(Items from a dataset)
*-*-*
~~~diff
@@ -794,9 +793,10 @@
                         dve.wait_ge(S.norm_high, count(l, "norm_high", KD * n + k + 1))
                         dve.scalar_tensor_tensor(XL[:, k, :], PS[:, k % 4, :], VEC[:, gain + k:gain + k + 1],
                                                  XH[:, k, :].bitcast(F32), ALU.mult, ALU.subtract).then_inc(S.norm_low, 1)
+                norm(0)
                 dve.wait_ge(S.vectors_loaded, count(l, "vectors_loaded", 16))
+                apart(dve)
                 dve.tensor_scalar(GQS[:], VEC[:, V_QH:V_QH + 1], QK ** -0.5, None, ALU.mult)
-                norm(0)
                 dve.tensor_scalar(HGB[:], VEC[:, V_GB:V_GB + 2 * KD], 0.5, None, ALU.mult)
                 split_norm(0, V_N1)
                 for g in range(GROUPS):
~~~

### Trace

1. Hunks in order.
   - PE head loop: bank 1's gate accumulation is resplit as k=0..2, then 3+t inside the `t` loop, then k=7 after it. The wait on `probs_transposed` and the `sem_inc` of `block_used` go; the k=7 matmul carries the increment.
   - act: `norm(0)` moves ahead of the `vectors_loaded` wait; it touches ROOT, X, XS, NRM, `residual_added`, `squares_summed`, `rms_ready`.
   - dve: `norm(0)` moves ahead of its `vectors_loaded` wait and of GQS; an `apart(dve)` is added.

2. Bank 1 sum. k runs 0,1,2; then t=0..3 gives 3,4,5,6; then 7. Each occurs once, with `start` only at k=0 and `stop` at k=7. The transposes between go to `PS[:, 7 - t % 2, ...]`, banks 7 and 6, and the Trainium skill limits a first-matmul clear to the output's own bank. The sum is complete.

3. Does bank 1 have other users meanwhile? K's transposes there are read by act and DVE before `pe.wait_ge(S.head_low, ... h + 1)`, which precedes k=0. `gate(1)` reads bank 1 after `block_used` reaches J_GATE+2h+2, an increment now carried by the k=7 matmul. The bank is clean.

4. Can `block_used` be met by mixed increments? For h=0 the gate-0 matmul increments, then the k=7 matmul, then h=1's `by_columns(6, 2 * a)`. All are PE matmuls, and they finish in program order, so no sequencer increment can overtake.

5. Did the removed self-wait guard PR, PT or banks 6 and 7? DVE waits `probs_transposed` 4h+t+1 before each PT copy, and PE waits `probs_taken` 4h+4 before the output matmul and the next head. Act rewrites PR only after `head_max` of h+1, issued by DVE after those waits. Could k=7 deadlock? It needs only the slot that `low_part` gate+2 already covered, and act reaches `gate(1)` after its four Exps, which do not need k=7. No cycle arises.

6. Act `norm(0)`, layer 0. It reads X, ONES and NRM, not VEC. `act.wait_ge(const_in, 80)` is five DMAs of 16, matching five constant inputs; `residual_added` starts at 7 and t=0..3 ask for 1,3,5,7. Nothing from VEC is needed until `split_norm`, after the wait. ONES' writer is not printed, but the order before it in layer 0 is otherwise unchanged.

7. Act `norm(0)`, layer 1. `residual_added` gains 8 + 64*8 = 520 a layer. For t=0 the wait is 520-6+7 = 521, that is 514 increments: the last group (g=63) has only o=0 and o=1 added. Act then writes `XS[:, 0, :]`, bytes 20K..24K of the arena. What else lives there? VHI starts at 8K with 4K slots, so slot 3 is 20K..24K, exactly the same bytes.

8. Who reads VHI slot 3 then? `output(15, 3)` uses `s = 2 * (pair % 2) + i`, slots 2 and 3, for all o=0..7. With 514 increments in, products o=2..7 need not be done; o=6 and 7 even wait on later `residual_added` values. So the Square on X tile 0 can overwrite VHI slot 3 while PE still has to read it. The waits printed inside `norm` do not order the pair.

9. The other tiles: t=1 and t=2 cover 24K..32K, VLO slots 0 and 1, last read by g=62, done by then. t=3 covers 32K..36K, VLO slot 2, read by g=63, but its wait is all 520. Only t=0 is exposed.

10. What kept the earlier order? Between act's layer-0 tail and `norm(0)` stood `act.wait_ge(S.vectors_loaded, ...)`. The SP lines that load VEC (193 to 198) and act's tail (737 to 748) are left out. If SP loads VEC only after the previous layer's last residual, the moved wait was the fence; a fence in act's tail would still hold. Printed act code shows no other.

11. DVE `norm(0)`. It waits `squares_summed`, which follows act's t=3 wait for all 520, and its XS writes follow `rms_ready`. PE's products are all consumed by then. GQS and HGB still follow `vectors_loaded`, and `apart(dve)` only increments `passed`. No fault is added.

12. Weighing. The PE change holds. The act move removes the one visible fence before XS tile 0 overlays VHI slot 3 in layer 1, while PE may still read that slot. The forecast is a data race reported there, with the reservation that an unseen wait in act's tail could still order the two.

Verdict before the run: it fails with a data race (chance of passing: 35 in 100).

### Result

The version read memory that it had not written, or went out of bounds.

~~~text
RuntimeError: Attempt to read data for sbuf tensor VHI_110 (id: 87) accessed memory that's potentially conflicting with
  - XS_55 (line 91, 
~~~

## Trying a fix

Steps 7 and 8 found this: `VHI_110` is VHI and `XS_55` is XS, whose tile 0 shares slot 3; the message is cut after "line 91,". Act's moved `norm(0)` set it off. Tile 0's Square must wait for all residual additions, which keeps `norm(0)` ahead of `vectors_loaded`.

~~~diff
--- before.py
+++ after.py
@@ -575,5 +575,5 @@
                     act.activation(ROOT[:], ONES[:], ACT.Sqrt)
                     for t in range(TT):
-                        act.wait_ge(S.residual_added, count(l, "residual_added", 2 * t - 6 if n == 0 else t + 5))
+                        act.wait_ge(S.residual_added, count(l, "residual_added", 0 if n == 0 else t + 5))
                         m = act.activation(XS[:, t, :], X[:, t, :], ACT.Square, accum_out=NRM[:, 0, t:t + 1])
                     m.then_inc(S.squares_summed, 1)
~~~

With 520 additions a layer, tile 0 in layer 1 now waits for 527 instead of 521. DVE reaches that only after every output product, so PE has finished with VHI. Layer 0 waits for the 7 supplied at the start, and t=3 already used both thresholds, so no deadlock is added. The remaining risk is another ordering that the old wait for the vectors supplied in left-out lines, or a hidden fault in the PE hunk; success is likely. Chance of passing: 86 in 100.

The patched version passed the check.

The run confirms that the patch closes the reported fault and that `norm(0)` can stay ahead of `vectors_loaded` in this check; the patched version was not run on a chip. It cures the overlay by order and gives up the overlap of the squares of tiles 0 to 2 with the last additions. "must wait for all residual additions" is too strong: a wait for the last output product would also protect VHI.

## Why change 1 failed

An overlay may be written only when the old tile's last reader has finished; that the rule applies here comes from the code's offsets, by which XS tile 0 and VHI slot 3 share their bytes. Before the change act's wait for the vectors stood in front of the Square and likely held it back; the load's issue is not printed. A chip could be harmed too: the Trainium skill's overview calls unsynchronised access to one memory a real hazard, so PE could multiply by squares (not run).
*-*-*
### Activity
Reading through the records above, report each line in which the string "done" is found.

### Solution below
8. Who reads VHI slot 3 then? `output(15, 3)` uses `s = 2 * (pair % 2) + i`, slots 2 and 3, for all o=0..7. With 514 increments in, products o=2..7 need not be done; o=6 and 7 even wait on later `residual_added` values. So the Square on X tile 0 can overwrite VHI slot 3 while PE still has to read it. The waits printed inside `norm` do not order the pair.
9. The other tiles: t=1 and t=2 cover 24K..32K, VLO slots 0 and 1, last read by g=62, done by then. t=3 covers 32K..36K, VLO slot 2, read by g=63, but its wait is all 520. Only t=0 is exposed.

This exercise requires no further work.